**DATA SUPPLIED:**
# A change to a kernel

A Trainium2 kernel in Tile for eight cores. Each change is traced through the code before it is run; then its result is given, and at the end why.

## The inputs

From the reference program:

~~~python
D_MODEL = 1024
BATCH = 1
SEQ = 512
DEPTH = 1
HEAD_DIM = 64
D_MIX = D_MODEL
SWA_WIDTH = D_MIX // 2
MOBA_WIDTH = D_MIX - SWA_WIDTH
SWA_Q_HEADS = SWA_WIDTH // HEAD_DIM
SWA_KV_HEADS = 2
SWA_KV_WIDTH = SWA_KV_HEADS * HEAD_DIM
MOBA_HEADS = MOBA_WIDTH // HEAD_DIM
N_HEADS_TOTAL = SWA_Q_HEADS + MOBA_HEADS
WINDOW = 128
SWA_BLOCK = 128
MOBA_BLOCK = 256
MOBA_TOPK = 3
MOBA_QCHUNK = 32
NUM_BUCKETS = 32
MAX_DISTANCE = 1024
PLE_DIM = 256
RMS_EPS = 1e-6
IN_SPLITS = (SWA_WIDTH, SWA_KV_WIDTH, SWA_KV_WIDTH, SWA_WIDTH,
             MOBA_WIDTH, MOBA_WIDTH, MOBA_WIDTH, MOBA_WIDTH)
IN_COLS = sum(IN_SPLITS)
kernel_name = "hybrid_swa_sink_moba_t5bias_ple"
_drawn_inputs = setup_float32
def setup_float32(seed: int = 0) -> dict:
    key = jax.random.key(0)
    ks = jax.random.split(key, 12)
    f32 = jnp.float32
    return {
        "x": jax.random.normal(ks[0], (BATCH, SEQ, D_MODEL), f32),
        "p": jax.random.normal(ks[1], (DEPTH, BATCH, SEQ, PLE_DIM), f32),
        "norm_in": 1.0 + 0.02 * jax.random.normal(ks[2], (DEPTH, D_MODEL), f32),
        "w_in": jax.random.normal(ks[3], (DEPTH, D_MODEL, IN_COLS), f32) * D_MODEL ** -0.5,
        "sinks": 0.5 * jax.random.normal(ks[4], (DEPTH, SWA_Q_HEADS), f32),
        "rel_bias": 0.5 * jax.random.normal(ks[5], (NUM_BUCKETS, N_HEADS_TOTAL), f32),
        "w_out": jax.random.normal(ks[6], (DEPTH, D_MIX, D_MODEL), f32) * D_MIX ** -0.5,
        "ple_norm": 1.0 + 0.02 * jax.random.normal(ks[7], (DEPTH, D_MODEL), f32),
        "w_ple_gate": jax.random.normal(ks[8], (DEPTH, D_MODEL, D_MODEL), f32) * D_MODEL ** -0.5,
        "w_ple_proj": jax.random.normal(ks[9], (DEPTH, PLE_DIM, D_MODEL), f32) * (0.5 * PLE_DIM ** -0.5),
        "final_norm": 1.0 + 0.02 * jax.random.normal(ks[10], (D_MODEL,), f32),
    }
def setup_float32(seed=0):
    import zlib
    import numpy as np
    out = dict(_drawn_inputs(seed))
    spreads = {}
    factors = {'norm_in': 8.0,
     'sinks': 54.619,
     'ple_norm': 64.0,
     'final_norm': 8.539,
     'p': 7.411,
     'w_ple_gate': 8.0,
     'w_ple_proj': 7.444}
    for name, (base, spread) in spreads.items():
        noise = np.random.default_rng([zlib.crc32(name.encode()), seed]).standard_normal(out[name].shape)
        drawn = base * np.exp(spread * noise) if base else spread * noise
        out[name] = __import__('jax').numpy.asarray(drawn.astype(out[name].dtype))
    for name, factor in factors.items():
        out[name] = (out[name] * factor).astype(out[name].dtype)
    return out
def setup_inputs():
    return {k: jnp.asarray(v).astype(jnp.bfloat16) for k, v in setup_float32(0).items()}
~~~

**TASK INSTRUCTIONS:** With the line holding "MOBA_HEADS = MOBA_WIDTH // HEAD_DIM" as the first and the line holding "def setup_float32(seed: int" as the last, please transcribe exactly the lines of the material above in that range and nothing else.

**RESPONSE TO THIS TASK:**
MOBA_HEADS = MOBA_WIDTH // HEAD_DIM
N_HEADS_TOTAL = SWA_Q_HEADS + MOBA_HEADS
WINDOW = 128
SWA_BLOCK = 128
MOBA_BLOCK = 256
MOBA_TOPK = 3
MOBA_QCHUNK = 32
NUM_BUCKETS = 32
MAX_DISTANCE = 1024
PLE_DIM = 256
RMS_EPS = 1e-6
IN_SPLITS = (SWA_WIDTH, SWA_KV_WIDTH, SWA_KV_WIDTH, SWA_WIDTH,
             MOBA_WIDTH, MOBA_WIDTH, MOBA_WIDTH, MOBA_WIDTH)
IN_COLS = sum(IN_SPLITS)
kernel_name = "hybrid_swa_sink_moba_t5bias_ple"
_drawn_inputs = setup_float32
def setup_float32(seed: int = 0) -> dict:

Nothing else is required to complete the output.